◆ **Your assignment**:
Report every line below that has the string "parked" in it.

◆ **Provided records**:
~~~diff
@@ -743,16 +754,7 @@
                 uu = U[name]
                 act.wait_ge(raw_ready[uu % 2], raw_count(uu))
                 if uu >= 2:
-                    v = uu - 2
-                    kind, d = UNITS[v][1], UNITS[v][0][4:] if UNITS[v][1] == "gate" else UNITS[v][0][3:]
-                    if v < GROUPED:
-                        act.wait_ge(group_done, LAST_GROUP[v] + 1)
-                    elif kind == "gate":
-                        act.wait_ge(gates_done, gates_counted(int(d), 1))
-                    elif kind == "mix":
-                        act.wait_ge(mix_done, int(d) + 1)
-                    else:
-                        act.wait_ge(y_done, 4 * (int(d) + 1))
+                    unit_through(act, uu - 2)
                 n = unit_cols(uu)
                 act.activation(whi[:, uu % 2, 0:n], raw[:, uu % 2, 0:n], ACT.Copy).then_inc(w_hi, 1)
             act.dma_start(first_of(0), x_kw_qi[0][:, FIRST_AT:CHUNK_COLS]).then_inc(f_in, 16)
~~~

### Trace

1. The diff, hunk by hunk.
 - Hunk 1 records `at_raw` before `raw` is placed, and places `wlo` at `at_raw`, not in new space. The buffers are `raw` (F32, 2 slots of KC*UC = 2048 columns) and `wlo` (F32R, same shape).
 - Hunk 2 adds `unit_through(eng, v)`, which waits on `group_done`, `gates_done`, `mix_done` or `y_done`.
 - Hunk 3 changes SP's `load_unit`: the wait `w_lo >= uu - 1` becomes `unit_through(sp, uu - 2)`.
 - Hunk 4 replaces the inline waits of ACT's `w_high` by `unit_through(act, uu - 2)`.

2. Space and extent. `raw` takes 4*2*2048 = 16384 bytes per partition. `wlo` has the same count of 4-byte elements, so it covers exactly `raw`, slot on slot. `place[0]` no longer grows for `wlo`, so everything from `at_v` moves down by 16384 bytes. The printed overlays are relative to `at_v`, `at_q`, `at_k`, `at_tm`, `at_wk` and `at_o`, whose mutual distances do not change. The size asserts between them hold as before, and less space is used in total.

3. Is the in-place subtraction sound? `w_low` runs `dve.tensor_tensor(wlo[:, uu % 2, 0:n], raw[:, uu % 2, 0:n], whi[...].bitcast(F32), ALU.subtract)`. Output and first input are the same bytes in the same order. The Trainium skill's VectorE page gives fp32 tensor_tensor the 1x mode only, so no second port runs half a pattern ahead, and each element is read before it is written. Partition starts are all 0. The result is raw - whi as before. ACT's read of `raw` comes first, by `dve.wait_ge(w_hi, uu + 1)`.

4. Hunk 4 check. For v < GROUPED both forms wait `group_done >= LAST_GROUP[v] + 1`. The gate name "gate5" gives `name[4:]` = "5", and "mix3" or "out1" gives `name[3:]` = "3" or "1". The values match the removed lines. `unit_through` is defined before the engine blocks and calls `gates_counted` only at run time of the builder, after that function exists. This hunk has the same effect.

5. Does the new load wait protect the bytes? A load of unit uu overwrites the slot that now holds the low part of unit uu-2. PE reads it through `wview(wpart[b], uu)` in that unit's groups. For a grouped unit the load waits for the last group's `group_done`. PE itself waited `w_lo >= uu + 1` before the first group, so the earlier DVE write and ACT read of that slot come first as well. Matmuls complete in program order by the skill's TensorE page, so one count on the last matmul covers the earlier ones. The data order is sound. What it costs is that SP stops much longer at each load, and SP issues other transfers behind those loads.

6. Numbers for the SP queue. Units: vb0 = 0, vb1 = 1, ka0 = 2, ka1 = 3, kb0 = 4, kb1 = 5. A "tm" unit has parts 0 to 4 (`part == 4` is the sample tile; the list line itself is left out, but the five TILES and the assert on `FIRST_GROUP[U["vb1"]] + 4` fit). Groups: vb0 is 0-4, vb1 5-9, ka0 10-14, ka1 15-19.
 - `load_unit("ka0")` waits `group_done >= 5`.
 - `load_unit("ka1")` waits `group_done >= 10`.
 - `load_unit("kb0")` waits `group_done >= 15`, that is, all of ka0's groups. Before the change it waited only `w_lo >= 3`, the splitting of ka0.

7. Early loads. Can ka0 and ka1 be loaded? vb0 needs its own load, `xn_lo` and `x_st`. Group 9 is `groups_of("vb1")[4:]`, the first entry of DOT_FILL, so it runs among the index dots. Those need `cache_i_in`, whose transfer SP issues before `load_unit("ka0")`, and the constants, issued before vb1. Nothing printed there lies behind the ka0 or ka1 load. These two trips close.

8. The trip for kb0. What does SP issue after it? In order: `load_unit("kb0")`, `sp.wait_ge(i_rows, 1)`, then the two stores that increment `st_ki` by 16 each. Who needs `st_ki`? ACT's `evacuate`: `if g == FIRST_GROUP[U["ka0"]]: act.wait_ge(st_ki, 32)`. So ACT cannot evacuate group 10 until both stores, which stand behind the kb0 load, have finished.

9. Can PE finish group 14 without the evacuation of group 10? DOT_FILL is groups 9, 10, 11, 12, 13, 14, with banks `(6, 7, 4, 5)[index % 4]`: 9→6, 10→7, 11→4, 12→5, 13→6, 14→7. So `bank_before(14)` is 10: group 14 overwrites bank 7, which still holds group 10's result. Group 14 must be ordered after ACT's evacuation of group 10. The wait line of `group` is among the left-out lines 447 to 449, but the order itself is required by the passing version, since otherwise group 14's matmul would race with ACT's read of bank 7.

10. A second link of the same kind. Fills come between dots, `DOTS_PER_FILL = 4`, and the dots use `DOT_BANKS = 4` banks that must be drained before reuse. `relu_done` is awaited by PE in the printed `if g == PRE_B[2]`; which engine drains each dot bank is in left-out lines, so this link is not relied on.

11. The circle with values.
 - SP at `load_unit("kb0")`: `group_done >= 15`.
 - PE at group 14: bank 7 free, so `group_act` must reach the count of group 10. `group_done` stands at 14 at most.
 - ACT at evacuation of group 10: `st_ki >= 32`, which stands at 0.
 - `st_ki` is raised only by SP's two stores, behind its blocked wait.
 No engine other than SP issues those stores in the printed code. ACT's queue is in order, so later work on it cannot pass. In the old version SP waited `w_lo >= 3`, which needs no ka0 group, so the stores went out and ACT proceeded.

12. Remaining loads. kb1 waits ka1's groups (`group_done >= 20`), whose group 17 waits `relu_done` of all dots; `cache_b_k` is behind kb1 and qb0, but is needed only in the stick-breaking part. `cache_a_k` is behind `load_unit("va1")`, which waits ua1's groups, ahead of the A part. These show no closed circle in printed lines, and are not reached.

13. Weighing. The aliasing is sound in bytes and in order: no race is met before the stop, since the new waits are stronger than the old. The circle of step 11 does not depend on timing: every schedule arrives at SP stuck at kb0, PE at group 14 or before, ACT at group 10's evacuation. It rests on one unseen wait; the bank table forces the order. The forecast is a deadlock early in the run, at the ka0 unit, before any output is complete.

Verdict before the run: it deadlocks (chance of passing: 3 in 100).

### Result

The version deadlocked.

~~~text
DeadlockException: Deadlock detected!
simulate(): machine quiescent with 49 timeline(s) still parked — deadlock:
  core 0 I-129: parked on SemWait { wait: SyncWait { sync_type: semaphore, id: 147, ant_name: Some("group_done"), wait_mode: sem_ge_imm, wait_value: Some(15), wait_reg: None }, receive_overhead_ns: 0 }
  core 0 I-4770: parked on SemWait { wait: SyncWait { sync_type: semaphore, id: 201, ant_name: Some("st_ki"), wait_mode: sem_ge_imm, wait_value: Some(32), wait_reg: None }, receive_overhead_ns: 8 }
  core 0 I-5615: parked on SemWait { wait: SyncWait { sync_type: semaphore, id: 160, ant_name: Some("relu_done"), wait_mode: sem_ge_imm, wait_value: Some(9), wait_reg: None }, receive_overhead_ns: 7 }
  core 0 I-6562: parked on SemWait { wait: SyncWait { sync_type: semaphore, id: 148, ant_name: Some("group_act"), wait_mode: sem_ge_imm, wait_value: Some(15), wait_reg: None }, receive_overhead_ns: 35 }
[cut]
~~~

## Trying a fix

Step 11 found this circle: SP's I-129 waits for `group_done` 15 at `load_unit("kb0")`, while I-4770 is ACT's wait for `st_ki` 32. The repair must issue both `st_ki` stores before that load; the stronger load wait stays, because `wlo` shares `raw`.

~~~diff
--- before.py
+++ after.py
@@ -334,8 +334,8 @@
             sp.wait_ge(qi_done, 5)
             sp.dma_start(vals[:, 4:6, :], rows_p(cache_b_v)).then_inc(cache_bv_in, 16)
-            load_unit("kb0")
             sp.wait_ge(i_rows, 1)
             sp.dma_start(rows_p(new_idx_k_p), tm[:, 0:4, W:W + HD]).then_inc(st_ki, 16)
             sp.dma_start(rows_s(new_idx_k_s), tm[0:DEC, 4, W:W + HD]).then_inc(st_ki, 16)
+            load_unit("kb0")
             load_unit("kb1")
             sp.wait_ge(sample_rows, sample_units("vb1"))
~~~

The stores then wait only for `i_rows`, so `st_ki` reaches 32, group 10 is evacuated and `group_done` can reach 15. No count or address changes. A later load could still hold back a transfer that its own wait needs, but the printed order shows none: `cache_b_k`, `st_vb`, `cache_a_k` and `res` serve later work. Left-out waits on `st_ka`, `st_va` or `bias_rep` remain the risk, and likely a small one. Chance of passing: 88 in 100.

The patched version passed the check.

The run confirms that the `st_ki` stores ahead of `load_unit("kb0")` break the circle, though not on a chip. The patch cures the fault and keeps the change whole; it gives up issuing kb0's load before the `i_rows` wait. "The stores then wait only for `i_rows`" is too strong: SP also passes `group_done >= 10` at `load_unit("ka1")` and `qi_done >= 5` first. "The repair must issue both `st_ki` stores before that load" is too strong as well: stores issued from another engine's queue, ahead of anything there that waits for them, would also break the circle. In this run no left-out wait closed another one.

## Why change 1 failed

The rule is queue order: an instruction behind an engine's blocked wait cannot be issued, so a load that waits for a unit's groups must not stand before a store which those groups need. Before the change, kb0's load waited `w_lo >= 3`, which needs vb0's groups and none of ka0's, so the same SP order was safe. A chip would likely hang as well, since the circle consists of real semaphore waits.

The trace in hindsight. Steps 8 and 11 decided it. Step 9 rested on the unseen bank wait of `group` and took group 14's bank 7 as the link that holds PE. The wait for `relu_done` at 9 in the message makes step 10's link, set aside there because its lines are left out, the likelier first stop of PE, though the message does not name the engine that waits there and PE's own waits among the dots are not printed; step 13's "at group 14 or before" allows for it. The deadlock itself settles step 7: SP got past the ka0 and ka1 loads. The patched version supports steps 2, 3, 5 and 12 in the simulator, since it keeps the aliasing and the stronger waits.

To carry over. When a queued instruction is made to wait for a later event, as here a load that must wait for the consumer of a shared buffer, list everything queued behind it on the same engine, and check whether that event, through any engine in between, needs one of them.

◆ **Answer below**:
simulate(): machine quiescent with 49 timeline(s) still parked — deadlock:
  core 0 I-129: parked on SemWait { wait: SyncWait { sync_type: semaphore, id: 147, ant_name: Some("group_done"), wait_mode: sem_ge_imm, wait_value: Some(15), wait_reg: None }, receive_overhead_ns: 0 }
  core 0 I-4770: parked on SemWait { wait: SyncWait { sync_type: semaphore, id: 201, ant_name: Some("st_ki"), wait_mode: sem_ge_imm, wait_value: Some(32), wait_reg: None }, receive_overhead_ns: 8 }
  core 0 I-5615: parked on SemWait { wait: SyncWait { sync_type: semaphore, id: 160, ant_name: Some("relu_done"), wait_mode: sem_ge_imm, wait_value: Some(9), wait_reg: None }, receive_overhead_ns: 7 }
  core 0 I-6562: parked on SemWait { wait: SyncWait { sync_type: semaphore, id: 148, ant_name: Some("group_act"), wait_mode: sem_ge_imm, wait_value: Some(15), wait_reg: None }, receive_overhead_ns: 35 }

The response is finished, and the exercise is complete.